Task to carry out:
From the entries below, return exactly the lines beginning at the one that contains "Q_BLOCK = 128" and ending at the one that contains "out = dict(first_inputs(seed))", both of them included, and only those lines.
+++ Data to use +++
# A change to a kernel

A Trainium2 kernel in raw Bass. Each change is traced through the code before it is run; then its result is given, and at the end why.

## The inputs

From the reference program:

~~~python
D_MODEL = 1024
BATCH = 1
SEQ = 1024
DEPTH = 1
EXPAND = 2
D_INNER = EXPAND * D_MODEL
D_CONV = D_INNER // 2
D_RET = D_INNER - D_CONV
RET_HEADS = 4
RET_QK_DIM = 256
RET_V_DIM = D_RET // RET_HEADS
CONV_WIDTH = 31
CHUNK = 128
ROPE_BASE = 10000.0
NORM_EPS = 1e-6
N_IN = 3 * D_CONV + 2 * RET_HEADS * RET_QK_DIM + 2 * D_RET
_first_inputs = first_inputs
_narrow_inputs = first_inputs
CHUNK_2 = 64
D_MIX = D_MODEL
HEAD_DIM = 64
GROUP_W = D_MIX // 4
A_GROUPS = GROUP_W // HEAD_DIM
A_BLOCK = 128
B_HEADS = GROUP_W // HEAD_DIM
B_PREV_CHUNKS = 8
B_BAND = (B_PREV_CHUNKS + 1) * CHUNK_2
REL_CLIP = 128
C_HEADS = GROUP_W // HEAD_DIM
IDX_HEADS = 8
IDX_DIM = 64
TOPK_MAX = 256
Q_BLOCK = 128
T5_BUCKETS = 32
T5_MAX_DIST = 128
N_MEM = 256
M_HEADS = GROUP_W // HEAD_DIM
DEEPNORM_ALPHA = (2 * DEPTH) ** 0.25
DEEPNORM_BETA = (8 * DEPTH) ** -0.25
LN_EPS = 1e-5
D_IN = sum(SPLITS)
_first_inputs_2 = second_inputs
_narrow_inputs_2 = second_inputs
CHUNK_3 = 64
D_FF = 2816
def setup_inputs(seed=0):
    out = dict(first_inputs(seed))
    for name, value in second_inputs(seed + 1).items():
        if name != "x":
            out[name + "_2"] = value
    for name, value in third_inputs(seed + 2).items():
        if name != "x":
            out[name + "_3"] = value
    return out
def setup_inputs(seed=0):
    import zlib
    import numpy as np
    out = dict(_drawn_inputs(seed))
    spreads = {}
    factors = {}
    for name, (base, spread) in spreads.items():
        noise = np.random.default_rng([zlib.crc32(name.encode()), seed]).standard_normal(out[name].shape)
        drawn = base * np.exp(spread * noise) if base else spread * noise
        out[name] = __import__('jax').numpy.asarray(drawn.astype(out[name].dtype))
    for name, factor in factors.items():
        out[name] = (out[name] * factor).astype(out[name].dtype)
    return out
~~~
+++
Answer area:
Q_BLOCK = 128
T5_BUCKETS = 32
T5_MAX_DIST = 128
N_MEM = 256
M_HEADS = GROUP_W // HEAD_DIM
DEEPNORM_ALPHA = (2 * DEPTH) ** 0.25
DEEPNORM_BETA = (8 * DEPTH) ** -0.25
LN_EPS = 1e-5
D_IN = sum(SPLITS)
_first_inputs_2 = second_inputs
_narrow_inputs_2 = second_inputs
CHUNK_3 = 64
D_FF = 2816
def setup_inputs(seed=0):
    out = dict(first_inputs(seed))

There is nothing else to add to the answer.